Start of INPUT
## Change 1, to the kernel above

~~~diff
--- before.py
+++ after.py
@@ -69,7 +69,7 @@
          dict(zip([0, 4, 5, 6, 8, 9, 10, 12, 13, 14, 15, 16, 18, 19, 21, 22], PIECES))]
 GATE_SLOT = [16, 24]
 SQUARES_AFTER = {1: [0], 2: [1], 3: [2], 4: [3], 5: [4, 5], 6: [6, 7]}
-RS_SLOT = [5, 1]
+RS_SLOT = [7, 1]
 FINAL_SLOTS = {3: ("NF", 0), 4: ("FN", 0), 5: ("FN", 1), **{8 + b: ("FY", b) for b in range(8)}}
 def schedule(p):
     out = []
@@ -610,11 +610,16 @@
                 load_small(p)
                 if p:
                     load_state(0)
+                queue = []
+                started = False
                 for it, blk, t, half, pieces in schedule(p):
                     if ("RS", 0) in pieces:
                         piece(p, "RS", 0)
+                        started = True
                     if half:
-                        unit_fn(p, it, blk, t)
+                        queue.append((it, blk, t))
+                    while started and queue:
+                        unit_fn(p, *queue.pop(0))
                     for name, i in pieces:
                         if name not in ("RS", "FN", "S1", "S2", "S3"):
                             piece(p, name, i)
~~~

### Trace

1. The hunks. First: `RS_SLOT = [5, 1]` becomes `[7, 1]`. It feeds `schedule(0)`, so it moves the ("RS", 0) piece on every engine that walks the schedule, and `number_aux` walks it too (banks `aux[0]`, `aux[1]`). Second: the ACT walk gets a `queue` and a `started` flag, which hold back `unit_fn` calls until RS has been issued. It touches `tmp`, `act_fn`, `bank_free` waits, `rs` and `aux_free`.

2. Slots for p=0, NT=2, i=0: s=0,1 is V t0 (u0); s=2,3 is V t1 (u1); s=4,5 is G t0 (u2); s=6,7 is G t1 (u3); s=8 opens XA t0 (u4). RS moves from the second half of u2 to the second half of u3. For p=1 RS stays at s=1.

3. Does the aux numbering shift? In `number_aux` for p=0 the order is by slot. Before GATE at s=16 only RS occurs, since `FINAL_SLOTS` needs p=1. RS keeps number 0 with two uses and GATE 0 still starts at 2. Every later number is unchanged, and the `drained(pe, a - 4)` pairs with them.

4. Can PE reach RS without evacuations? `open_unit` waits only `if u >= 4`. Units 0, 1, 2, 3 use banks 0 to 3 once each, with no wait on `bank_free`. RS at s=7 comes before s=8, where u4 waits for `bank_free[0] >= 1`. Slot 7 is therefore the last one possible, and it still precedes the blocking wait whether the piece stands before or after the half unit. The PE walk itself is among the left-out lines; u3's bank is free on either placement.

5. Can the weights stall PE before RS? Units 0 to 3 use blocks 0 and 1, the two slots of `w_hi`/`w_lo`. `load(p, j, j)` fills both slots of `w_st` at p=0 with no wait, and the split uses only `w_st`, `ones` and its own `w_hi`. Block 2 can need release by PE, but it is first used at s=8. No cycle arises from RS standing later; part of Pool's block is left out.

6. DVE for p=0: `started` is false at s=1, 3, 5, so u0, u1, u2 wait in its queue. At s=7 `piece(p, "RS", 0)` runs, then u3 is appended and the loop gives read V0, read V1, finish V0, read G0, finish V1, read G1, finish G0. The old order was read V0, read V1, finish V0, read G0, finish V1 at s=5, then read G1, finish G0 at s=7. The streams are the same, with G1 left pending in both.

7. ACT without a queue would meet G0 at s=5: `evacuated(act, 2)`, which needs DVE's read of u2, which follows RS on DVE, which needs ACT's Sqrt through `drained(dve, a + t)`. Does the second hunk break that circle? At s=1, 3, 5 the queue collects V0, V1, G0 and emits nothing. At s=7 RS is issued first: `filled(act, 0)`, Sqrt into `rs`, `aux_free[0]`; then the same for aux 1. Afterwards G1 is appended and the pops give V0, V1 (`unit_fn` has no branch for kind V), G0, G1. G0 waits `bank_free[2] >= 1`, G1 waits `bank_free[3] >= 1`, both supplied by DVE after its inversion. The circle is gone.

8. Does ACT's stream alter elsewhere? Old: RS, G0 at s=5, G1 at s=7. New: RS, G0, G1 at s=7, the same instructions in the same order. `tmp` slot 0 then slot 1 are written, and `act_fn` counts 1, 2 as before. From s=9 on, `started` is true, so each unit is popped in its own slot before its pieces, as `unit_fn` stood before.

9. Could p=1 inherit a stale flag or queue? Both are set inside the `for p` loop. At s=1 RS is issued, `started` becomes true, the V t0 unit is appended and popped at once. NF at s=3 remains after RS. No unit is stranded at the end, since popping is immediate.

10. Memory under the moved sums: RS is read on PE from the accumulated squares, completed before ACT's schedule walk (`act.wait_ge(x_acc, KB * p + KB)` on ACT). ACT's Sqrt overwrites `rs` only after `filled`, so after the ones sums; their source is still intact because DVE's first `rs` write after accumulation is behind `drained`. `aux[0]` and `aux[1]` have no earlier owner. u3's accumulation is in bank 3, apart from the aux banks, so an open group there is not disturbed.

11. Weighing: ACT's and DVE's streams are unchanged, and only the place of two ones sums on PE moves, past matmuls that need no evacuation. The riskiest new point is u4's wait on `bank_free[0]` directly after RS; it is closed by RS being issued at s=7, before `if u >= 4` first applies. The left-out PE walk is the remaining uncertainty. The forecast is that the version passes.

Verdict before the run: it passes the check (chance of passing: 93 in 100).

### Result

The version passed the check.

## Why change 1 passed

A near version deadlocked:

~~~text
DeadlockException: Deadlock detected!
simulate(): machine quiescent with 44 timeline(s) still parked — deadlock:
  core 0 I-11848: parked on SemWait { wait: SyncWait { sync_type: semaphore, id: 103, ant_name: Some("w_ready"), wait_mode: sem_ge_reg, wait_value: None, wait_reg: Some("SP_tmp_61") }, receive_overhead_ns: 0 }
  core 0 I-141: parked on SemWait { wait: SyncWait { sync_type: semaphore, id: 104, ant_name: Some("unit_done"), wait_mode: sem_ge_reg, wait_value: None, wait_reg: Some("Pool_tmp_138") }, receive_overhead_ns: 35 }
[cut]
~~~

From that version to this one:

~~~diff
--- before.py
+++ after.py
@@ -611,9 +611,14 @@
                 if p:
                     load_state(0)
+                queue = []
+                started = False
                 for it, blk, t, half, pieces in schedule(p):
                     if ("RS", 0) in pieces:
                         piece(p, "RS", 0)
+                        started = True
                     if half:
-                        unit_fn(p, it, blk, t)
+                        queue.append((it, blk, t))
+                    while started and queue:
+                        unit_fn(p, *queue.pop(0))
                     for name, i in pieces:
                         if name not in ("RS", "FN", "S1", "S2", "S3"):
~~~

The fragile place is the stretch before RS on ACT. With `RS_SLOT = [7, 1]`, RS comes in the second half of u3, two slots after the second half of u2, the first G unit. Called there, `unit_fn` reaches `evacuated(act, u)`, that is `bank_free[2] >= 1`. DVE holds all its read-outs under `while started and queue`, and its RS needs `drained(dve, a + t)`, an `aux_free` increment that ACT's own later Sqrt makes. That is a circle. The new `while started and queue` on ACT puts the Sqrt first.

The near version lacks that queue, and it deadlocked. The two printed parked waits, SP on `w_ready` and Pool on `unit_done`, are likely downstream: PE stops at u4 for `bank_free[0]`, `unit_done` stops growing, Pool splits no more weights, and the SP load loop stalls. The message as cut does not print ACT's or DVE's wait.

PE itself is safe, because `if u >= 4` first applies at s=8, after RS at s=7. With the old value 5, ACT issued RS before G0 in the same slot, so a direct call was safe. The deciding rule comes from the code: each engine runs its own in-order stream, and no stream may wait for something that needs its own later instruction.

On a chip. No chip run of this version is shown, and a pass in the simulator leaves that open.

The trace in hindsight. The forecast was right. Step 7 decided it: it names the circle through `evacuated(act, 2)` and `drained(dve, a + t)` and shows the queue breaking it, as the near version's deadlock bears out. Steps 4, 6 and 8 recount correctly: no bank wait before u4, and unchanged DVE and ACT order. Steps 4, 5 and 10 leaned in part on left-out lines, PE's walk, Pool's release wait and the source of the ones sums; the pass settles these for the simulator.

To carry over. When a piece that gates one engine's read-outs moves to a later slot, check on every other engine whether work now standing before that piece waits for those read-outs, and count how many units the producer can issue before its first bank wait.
End of INPUT
- TASK STATEMENT -
Where does the word "passes" appear in the records? Copy every line that holds it.

- ANSWER TO THIS PROBLEM -
11. Weighing: ACT's and DVE's streams are unchanged, and only the place of two ones sums on PE moves, past matmuls that need no evacuation. The riskiest new point is u4's wait on `bank_free[0]` directly after RS; it is closed by RS being issued at s=7, before `if u >= 4` first applies. The left-out PE walk is the remaining uncertainty. The forecast is that the version passes.
Verdict before the run: it passes the check (chance of passing: 93 in 100).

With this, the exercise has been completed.